Task to complete —
Send back exactly the lines from the opening line of the records below through the one with "2. Shapes of".

Dataset excerpts —

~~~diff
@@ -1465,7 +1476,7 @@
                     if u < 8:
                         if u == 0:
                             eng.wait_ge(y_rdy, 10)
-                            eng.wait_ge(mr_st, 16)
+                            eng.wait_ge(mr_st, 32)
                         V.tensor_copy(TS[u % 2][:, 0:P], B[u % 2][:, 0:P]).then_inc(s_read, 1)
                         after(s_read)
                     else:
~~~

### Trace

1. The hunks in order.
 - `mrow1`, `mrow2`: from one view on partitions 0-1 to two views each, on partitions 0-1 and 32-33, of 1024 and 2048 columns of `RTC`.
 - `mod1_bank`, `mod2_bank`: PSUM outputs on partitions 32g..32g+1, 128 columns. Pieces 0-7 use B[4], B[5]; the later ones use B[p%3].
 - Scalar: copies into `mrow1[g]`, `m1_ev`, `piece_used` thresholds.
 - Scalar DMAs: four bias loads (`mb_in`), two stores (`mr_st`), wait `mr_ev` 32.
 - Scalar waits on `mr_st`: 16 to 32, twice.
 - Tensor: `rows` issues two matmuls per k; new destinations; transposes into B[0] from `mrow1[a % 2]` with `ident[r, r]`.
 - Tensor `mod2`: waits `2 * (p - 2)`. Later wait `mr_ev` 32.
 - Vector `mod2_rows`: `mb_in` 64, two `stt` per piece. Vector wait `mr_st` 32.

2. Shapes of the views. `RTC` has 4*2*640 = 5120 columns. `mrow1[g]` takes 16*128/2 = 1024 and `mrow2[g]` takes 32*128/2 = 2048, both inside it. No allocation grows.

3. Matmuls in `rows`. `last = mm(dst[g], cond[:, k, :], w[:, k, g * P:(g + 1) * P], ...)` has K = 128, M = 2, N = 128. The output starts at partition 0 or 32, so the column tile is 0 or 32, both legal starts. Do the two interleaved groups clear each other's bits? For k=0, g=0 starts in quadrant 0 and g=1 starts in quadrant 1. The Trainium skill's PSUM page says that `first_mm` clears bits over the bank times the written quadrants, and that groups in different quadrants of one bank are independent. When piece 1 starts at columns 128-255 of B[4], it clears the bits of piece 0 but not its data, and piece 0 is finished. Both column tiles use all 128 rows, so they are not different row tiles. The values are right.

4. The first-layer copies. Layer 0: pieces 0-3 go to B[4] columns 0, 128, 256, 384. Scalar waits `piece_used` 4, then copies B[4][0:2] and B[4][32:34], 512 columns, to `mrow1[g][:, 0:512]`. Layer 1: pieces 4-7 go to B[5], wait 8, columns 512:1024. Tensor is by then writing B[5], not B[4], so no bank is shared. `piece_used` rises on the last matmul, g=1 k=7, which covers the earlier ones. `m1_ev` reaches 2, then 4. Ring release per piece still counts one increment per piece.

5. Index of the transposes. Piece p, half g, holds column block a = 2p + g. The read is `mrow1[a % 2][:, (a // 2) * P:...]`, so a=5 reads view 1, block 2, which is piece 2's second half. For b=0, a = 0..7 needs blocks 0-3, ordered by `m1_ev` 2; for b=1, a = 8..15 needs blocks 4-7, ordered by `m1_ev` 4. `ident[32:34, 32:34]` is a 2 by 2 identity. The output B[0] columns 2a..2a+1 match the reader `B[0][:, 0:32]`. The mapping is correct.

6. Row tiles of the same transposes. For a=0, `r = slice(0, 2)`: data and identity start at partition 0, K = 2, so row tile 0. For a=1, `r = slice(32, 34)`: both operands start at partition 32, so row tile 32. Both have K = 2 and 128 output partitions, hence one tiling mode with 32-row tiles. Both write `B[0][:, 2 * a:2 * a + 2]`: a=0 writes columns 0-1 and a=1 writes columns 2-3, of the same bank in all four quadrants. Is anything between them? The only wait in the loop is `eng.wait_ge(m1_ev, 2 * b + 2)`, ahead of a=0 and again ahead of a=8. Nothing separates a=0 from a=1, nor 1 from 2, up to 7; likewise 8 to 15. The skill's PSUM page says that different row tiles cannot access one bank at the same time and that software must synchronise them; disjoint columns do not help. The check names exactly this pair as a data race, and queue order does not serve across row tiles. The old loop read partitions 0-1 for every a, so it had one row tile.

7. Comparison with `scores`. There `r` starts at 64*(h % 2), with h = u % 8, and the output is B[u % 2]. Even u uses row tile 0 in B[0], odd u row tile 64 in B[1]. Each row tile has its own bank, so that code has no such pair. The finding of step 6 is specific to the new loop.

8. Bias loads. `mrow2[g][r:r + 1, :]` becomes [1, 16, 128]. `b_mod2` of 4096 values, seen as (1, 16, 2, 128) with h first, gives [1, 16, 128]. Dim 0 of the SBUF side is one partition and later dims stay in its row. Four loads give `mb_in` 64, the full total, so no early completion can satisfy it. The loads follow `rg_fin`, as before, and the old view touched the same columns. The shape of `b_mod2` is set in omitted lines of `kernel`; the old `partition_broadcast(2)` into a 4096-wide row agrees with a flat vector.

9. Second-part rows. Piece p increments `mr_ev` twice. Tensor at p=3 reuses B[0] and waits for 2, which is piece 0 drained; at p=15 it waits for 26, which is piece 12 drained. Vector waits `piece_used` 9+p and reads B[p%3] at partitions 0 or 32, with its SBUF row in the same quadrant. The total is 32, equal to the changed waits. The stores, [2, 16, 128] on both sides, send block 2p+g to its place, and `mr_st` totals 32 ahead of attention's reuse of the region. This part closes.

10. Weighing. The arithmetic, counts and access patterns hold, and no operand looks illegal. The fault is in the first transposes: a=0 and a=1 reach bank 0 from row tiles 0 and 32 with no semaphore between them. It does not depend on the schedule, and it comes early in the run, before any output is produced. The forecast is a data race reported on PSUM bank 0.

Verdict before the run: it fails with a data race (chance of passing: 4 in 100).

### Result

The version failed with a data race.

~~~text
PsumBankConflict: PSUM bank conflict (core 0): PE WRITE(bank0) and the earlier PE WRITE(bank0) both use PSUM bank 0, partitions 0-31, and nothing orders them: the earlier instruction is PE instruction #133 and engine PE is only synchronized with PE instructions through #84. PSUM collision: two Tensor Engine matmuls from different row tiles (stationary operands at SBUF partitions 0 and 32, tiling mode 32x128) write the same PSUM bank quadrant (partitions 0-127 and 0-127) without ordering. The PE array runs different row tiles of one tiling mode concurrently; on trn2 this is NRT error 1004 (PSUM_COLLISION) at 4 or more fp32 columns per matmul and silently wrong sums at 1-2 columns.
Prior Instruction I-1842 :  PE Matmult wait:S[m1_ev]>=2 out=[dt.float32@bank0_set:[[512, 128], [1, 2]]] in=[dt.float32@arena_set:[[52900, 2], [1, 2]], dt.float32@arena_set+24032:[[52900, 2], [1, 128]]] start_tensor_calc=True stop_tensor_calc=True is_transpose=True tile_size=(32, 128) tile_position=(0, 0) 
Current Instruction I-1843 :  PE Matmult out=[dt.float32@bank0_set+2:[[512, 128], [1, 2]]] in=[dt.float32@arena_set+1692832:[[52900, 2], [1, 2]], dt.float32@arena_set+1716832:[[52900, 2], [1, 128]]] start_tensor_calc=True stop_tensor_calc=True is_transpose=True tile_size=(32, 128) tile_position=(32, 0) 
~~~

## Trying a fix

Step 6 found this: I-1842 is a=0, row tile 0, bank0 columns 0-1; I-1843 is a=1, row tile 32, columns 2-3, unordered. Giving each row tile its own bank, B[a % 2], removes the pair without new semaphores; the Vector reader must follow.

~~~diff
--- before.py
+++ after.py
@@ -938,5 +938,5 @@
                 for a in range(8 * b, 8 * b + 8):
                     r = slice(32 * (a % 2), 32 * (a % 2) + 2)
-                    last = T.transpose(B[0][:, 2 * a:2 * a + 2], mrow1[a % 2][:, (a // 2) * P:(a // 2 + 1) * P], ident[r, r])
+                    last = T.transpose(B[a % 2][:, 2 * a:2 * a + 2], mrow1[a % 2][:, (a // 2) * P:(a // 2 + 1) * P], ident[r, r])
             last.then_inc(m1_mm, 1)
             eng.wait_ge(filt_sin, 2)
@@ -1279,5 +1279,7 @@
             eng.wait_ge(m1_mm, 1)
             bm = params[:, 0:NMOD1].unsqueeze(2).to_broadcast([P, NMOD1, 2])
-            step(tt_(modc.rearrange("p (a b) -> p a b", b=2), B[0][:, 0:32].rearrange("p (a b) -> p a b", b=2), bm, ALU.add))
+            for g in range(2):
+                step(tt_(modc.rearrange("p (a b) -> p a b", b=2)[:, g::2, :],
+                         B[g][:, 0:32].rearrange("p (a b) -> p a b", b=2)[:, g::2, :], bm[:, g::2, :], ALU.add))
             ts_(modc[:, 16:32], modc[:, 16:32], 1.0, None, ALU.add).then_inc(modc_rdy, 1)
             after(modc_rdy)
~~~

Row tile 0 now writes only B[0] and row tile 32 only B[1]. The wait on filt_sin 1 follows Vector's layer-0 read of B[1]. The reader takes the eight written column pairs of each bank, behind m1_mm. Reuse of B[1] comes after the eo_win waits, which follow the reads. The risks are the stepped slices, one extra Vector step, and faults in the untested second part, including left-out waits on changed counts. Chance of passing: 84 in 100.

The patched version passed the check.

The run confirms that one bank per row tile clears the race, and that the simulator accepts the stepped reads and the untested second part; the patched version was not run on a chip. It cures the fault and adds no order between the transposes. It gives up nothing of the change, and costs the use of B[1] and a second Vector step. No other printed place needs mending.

Answer section —
~~~diff
@@ -1465,7 +1476,7 @@
                     if u < 8:
                         if u == 0:
                             eng.wait_ge(y_rdy, 10)
-                            eng.wait_ge(mr_st, 16)
+                            eng.wait_ge(mr_st, 32)
                         V.tensor_copy(TS[u % 2][:, 0:P], B[u % 2][:, 0:P]).then_inc(s_read, 1)
                         after(s_read)
                     else:
~~~

### Trace

1. The hunks in order.
 - `mrow1`, `mrow2`: from one view on partitions 0-1 to two views each, on partitions 0-1 and 32-33, of 1024 and 2048 columns of `RTC`.
 - `mod1_bank`, `mod2_bank`: PSUM outputs on partitions 32g..32g+1, 128 columns. Pieces 0-7 use B[4], B[5]; the later ones use B[p%3].
 - Scalar: copies into `mrow1[g]`, `m1_ev`, `piece_used` thresholds.
 - Scalar DMAs: four bias loads (`mb_in`), two stores (`mr_st`), wait `mr_ev` 32.
 - Scalar waits on `mr_st`: 16 to 32, twice.
 - Tensor: `rows` issues two matmuls per k; new destinations; transposes into B[0] from `mrow1[a % 2]` with `ident[r, r]`.
 - Tensor `mod2`: waits `2 * (p - 2)`. Later wait `mr_ev` 32.
 - Vector `mod2_rows`: `mb_in` 64, two `stt` per piece. Vector wait `mr_st` 32.

2. Shapes of the views. `RTC` has 4*2*640 = 5120 columns. `mrow1[g]` takes 16*128/2 = 1024 and `mrow2[g]` takes 32*128/2 = 2048, both inside it. No allocation grows.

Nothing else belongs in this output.